*** Begin section ***

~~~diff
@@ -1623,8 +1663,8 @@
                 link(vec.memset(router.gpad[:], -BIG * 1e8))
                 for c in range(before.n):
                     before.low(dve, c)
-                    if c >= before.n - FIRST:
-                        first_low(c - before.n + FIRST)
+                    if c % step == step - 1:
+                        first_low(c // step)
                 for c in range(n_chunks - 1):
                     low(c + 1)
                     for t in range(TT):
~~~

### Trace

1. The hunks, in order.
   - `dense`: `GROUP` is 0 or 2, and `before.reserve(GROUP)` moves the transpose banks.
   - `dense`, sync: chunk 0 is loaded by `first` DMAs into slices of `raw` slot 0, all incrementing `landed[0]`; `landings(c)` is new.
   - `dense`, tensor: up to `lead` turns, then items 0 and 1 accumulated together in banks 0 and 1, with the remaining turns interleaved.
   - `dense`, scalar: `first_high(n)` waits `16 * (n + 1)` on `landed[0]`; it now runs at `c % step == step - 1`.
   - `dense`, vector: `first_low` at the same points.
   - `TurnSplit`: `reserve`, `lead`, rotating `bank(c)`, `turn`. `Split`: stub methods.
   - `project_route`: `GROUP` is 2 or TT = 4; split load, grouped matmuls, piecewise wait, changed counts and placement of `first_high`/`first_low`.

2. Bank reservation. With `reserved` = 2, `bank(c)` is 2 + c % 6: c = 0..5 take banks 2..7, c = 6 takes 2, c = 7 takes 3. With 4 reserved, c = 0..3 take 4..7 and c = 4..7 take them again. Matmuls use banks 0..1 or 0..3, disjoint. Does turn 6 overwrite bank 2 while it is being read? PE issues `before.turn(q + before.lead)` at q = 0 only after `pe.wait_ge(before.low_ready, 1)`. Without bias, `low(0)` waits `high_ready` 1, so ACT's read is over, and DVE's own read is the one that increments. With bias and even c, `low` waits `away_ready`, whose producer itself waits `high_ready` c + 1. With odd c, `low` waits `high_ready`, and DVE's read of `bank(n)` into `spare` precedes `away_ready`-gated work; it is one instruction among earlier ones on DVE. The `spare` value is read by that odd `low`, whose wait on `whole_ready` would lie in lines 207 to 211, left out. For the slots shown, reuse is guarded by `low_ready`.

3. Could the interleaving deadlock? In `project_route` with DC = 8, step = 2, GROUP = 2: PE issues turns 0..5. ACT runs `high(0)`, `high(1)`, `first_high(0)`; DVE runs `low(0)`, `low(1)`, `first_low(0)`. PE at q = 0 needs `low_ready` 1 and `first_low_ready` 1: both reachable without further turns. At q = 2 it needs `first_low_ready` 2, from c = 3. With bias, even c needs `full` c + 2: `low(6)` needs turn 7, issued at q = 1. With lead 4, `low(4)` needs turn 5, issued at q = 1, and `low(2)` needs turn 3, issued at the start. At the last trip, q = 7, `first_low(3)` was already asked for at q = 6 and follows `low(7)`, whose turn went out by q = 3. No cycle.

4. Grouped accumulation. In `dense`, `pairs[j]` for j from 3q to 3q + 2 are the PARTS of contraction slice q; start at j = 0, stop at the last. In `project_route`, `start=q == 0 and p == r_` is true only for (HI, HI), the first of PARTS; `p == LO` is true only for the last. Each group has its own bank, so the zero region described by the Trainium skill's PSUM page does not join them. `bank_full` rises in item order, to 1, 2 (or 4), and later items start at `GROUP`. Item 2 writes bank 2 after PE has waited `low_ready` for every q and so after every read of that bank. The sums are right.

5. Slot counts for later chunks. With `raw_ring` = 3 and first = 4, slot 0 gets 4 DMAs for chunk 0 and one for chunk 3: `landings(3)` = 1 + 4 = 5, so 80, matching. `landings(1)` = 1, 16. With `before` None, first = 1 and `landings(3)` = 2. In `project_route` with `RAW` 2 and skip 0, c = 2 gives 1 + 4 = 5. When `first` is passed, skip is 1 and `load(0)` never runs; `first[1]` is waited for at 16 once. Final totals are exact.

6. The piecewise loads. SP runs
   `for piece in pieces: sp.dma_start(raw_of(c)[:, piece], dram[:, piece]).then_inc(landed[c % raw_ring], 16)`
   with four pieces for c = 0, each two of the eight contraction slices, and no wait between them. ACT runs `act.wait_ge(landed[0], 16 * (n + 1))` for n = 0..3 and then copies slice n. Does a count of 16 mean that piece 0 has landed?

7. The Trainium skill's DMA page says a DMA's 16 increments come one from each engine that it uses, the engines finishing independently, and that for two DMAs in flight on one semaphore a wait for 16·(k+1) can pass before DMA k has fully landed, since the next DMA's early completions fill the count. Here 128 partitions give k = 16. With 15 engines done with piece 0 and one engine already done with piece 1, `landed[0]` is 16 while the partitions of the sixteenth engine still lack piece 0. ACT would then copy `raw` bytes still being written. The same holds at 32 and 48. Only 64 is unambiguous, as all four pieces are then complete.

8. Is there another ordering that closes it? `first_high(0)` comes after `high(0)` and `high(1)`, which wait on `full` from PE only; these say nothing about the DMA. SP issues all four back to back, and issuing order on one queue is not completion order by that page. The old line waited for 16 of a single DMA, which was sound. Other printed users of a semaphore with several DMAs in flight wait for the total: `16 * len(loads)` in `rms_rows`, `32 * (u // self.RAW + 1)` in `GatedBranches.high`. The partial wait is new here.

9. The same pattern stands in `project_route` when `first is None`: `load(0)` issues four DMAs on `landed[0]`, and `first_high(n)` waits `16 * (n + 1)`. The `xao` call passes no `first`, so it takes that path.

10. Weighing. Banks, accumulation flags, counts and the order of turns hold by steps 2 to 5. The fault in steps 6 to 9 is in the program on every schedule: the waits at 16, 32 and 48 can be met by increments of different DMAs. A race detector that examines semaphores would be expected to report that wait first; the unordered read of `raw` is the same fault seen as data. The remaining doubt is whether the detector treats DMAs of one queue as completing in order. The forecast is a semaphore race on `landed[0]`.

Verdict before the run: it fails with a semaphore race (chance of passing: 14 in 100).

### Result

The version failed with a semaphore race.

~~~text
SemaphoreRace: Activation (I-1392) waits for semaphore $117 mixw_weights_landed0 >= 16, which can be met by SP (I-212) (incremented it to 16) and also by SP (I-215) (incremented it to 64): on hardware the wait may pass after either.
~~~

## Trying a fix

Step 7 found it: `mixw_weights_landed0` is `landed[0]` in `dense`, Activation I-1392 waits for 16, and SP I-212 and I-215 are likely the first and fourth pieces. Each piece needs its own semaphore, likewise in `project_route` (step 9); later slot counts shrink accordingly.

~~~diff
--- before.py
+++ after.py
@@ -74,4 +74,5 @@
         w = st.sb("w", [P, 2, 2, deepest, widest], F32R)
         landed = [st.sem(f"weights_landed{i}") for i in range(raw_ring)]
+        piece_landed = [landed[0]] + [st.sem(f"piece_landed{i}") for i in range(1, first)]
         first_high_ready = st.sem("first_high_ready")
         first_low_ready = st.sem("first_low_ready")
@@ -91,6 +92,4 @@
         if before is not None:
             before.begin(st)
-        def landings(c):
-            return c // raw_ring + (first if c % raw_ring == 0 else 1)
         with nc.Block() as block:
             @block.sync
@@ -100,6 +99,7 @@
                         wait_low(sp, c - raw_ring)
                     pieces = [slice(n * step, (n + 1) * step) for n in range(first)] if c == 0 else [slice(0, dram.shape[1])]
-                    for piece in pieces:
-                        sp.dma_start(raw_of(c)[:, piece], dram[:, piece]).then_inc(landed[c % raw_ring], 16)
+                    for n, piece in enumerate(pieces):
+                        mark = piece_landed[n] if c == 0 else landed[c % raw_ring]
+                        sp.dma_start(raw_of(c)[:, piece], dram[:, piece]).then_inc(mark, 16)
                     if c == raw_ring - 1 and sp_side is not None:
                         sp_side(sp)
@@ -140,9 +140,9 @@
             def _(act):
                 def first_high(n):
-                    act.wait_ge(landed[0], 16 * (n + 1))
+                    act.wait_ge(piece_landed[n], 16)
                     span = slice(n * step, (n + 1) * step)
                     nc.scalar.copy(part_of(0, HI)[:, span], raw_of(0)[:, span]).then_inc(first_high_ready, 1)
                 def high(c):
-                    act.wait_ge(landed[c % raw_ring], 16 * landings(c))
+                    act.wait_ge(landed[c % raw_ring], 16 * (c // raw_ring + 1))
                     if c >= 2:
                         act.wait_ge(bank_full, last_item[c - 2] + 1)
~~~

*** End section ***

Please copy, word for word, every line from the first line of the records through the line containing "the transpose banks.", with both of those lines included and nothing else.

~~~diff
@@ -1623,8 +1663,8 @@
                 link(vec.memset(router.gpad[:], -BIG * 1e8))
                 for c in range(before.n):
                     before.low(dve, c)
-                    if c >= before.n - FIRST:
-                        first_low(c - before.n + FIRST)
+                    if c % step == step - 1:
+                        first_low(c // step)
                 for c in range(n_chunks - 1):
                     low(c + 1)
                     for t in range(TT):
~~~

### Trace

1. The hunks, in order.
   - `dense`: `GROUP` is 0 or 2, and `before.reserve(GROUP)` moves the transpose banks.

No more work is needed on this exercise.